_Data extract_

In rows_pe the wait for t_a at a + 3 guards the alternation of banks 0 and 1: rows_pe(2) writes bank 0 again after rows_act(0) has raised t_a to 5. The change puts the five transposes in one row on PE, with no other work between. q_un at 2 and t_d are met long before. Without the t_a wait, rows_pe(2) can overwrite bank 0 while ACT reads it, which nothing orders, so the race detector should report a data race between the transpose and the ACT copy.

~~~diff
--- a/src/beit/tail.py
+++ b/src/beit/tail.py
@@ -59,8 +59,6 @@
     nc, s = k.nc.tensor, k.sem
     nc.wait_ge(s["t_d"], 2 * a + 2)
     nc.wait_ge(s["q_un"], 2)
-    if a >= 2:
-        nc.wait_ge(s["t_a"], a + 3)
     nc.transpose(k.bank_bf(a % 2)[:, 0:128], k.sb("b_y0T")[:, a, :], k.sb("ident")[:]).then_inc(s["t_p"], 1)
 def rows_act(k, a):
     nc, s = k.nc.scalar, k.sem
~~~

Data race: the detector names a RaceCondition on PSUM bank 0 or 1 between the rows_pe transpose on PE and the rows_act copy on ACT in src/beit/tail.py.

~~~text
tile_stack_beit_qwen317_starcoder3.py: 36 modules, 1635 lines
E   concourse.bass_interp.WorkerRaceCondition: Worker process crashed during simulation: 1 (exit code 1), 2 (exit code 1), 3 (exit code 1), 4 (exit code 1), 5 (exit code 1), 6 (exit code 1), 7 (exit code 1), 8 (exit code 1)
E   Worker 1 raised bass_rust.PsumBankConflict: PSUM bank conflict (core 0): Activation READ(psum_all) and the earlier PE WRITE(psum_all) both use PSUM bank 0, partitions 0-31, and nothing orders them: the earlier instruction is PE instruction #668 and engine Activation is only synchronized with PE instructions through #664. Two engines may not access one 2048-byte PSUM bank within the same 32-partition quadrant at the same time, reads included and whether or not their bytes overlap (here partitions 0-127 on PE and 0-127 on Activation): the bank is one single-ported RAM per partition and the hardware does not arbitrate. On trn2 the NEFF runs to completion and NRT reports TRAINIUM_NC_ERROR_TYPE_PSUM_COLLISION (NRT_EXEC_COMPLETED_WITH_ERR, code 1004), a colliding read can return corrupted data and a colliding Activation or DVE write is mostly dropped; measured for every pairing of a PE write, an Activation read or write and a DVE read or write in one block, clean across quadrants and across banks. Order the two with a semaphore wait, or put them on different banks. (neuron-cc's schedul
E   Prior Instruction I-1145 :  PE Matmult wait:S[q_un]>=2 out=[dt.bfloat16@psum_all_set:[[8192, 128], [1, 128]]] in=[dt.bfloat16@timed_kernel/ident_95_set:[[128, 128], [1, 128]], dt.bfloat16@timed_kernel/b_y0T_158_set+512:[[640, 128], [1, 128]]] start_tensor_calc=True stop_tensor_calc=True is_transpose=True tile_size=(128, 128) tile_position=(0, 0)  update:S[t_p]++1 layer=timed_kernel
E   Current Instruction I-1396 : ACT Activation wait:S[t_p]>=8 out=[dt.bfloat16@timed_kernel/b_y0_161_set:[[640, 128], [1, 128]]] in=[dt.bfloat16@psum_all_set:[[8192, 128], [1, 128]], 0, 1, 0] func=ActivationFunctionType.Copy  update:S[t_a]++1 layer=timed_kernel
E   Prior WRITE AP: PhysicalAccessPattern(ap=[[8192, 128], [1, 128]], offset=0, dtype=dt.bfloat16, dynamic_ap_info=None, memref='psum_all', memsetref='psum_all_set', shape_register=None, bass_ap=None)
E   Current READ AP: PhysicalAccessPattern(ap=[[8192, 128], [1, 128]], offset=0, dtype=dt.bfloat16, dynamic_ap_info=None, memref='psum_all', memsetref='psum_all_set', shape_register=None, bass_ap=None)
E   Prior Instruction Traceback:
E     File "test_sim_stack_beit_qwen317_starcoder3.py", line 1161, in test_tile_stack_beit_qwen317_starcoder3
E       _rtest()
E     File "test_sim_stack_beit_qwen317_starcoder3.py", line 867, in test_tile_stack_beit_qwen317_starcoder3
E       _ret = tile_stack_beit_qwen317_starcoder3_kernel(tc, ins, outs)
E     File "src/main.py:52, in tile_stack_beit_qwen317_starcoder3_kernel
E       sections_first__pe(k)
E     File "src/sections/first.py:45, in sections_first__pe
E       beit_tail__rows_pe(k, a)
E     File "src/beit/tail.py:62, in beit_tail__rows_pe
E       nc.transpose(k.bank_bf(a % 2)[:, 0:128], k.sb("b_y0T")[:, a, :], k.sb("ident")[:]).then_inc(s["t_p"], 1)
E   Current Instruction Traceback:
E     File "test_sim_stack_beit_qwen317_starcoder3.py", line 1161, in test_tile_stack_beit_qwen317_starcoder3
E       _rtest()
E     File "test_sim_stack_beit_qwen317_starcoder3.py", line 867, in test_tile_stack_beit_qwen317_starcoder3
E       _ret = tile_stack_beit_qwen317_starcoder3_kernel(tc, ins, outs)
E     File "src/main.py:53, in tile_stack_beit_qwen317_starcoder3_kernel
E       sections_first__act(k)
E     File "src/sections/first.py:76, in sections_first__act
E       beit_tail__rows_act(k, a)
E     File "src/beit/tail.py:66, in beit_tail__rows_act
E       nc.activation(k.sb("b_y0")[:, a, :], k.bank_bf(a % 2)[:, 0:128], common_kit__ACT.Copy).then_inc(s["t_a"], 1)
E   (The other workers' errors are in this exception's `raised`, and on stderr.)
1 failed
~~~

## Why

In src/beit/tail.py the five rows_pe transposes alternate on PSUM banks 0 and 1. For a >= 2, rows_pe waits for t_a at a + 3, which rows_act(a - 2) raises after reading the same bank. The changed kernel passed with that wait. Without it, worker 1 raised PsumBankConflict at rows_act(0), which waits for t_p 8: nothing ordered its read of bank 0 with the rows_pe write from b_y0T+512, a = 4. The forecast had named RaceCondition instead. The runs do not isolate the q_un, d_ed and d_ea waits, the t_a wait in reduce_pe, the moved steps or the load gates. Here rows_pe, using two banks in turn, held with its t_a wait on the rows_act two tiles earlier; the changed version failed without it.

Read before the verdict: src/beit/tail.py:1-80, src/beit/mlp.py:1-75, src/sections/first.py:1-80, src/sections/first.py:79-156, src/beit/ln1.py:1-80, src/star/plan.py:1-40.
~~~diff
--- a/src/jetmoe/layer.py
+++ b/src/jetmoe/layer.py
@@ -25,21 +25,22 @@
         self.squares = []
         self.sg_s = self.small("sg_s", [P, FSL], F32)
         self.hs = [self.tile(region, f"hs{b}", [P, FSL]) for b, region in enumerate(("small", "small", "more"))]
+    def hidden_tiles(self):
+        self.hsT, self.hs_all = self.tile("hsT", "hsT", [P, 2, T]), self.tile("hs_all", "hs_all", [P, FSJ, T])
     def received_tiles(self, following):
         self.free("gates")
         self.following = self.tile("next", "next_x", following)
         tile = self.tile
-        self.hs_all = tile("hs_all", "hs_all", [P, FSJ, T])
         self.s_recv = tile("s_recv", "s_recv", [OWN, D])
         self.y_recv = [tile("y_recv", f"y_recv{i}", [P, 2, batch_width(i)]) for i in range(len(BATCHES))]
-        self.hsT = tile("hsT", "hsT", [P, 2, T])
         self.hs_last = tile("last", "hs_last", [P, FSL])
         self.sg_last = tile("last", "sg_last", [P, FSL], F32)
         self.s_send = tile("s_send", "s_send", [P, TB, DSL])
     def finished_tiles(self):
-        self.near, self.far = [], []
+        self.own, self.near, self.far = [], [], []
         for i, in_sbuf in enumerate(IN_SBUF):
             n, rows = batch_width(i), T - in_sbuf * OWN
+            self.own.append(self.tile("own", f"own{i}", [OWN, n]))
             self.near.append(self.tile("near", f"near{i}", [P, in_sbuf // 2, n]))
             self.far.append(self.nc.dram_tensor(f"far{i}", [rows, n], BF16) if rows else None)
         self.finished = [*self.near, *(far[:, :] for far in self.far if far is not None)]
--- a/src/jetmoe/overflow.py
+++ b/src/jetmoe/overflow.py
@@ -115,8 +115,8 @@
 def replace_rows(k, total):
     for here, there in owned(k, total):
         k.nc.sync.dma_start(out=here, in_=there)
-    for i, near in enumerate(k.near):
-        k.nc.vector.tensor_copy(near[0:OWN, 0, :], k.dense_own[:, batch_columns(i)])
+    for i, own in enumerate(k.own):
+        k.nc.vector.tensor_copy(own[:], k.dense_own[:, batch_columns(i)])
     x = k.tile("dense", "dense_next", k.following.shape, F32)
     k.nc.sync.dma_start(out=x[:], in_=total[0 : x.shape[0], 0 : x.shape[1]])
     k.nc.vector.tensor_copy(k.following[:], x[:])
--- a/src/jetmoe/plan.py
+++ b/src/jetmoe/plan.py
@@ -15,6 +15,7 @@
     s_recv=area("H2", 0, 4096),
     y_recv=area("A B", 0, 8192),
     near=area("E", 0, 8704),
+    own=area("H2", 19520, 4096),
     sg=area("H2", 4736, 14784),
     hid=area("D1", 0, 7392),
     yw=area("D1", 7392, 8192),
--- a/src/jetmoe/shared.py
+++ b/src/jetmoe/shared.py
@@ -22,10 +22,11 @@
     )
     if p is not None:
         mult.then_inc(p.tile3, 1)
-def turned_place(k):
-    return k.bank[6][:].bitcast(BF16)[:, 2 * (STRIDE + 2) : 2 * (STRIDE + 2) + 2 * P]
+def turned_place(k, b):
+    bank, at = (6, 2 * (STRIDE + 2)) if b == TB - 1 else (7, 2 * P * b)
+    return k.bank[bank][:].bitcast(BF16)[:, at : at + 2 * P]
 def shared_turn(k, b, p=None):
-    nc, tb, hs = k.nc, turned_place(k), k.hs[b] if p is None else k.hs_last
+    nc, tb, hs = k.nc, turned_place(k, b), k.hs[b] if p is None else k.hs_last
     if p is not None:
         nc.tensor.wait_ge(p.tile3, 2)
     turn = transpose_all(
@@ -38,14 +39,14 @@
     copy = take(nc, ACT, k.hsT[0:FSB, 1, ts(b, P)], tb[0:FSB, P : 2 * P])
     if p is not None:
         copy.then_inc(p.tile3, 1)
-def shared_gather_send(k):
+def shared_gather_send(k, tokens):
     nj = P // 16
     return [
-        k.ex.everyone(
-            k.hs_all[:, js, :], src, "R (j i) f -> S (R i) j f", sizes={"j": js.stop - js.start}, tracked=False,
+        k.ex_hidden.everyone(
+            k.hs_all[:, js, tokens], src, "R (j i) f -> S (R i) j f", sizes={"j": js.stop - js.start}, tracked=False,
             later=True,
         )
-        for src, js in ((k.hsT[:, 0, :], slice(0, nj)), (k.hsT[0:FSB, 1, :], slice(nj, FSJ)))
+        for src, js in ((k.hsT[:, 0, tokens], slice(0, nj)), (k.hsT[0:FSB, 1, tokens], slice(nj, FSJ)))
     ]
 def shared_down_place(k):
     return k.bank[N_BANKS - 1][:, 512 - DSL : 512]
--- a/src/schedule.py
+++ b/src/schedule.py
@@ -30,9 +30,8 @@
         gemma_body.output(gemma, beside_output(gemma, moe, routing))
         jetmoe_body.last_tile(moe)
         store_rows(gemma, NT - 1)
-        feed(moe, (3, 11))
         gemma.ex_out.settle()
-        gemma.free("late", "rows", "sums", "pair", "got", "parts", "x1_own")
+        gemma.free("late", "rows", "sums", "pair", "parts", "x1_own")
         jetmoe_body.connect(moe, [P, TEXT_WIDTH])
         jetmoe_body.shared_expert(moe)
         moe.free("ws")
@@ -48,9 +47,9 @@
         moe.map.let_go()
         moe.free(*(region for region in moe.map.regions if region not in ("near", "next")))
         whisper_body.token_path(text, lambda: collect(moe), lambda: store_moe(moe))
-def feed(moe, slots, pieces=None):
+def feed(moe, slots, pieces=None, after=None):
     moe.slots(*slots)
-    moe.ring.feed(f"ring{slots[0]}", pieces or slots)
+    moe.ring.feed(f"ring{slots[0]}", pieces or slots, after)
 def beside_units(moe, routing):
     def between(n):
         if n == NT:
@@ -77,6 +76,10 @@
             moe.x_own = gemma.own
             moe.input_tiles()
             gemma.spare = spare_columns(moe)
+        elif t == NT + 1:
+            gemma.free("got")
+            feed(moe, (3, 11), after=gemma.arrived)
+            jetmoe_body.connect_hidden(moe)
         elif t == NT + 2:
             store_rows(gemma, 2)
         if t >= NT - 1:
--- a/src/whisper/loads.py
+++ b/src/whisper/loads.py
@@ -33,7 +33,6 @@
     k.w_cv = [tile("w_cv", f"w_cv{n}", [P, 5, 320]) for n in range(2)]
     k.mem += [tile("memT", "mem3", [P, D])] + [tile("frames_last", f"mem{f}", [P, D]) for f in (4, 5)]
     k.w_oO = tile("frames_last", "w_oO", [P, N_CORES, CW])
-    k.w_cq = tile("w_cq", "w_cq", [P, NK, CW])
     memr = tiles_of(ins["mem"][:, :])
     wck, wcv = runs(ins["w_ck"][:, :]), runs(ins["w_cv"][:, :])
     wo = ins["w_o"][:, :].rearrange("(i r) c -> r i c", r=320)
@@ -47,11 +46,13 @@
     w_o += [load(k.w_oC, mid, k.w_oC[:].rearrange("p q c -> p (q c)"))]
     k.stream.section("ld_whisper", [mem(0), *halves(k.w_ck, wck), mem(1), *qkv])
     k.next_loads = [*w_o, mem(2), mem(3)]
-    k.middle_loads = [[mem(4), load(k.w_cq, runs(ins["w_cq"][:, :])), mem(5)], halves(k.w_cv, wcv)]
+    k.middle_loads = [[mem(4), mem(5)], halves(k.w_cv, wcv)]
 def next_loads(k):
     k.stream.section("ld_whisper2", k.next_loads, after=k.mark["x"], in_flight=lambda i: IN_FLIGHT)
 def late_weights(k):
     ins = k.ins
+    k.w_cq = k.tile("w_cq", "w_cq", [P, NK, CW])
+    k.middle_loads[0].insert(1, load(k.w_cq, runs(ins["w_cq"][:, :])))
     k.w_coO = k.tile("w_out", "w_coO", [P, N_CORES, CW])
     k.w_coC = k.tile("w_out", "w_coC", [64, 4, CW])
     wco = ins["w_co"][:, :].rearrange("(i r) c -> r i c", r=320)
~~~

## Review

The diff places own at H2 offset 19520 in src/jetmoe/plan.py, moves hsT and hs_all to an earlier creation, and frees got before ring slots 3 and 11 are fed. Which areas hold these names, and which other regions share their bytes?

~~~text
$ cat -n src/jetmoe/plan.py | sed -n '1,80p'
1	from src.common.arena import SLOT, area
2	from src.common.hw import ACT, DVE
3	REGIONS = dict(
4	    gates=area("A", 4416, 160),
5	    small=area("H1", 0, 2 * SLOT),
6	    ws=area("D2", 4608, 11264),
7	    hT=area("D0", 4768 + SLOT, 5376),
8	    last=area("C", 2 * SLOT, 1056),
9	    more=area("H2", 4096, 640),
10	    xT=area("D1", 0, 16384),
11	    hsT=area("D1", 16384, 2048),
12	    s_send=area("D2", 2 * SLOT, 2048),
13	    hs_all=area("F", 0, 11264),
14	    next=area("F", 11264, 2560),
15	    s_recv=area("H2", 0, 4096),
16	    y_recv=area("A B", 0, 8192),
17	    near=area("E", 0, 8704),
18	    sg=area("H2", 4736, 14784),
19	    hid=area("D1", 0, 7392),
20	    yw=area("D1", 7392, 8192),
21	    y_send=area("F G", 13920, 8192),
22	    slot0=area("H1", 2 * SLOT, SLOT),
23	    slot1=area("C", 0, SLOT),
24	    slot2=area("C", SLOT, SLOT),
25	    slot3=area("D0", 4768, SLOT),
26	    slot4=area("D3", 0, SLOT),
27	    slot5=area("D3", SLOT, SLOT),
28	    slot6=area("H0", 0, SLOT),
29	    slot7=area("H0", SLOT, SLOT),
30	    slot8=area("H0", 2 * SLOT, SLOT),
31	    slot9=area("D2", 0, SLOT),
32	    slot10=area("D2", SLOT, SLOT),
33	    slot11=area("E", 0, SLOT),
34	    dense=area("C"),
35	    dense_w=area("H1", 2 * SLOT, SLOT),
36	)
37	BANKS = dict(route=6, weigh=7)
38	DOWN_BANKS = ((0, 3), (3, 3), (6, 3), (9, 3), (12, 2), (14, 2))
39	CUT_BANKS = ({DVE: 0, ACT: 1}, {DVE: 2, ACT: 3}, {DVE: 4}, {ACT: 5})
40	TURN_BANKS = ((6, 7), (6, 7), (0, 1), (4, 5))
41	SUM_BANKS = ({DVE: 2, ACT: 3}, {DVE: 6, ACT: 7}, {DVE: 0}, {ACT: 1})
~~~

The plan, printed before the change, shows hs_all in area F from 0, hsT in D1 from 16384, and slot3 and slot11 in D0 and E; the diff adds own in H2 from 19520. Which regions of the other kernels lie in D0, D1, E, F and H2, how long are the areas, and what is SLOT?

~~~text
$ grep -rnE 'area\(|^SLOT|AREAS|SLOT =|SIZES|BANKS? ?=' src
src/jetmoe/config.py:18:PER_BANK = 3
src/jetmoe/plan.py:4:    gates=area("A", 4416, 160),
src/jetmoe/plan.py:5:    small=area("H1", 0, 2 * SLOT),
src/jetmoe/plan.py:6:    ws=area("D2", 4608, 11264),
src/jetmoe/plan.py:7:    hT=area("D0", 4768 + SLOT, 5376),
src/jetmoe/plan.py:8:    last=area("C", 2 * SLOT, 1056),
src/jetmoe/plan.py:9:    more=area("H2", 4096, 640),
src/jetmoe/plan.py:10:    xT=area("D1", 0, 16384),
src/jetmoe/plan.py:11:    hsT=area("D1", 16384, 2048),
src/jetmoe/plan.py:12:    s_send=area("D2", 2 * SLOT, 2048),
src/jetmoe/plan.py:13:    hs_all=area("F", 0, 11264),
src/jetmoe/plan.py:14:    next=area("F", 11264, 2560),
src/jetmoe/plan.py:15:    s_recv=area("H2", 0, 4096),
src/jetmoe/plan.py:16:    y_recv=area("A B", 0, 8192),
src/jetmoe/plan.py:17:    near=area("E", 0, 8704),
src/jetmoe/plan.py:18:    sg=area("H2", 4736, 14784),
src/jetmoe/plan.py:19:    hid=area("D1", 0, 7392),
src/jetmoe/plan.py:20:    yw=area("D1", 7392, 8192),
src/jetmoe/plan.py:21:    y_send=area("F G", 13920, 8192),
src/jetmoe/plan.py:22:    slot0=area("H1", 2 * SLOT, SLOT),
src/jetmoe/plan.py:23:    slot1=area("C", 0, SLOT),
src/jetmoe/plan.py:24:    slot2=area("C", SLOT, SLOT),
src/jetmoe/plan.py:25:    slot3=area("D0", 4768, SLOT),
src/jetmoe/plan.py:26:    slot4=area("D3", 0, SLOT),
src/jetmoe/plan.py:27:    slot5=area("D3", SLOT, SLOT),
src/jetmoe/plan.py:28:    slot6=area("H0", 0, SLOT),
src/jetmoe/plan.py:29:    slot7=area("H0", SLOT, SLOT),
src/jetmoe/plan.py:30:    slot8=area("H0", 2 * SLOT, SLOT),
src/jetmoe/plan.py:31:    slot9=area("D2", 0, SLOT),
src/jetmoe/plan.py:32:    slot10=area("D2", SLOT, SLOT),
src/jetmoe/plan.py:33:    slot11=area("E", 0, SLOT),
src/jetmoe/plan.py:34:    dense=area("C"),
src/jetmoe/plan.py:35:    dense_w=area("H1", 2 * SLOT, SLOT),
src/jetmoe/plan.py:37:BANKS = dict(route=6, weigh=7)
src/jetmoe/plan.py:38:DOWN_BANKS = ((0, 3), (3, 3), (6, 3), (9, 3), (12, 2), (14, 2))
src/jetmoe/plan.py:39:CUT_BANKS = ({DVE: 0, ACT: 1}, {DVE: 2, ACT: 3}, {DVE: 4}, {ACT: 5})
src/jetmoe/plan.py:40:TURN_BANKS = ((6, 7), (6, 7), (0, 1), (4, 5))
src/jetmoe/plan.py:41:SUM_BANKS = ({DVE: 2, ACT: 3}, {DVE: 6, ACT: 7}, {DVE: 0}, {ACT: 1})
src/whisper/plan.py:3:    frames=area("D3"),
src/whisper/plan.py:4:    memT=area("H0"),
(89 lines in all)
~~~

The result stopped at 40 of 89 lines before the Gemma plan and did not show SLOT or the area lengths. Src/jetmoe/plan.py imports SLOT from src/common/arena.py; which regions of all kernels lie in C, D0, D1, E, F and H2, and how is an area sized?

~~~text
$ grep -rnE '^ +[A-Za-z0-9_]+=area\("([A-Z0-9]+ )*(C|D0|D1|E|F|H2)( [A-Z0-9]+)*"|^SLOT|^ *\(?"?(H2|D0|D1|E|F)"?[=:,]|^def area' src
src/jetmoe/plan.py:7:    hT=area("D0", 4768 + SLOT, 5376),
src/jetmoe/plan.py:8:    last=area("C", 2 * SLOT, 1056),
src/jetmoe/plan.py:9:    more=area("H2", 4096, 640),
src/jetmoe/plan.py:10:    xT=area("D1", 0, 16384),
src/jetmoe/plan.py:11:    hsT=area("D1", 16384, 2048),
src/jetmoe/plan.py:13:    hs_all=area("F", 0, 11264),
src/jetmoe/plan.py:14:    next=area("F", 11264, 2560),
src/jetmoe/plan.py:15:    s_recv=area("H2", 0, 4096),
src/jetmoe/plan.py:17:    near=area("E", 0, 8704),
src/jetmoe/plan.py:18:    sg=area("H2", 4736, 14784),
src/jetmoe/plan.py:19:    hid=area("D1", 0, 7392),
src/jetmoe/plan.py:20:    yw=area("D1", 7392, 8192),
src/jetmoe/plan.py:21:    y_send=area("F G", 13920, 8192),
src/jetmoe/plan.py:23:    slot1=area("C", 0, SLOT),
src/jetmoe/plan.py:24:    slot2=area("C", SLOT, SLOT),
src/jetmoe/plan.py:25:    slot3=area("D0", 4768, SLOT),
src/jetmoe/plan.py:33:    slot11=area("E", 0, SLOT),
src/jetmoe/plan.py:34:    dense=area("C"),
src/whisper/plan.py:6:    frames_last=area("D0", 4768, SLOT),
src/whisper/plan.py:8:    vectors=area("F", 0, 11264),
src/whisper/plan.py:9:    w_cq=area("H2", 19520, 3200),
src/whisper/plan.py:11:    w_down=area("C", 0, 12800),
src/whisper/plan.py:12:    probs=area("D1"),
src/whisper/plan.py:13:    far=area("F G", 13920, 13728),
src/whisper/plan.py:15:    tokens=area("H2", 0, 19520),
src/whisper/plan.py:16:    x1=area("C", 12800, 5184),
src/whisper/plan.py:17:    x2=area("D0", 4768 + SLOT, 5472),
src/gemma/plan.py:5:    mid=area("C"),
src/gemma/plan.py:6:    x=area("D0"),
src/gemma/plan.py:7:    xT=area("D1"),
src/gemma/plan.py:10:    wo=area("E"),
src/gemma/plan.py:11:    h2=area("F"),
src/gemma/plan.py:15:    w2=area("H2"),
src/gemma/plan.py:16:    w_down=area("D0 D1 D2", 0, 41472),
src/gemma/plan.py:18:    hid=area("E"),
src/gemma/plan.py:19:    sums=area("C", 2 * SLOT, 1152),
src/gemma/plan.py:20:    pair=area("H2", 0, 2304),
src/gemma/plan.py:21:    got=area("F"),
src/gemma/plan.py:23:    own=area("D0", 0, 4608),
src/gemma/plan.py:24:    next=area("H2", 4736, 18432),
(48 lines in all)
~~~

_Required work_
Scan the records above for the string "lambda", then select every line that holds it.

_Finished exercise_
         whisper_body.token_path(text, lambda: collect(moe), lambda: store_moe(moe))
     k.stream.section("ld_whisper2", k.next_loads, after=k.mark["x"], in_flight=lambda i: IN_FLIGHT)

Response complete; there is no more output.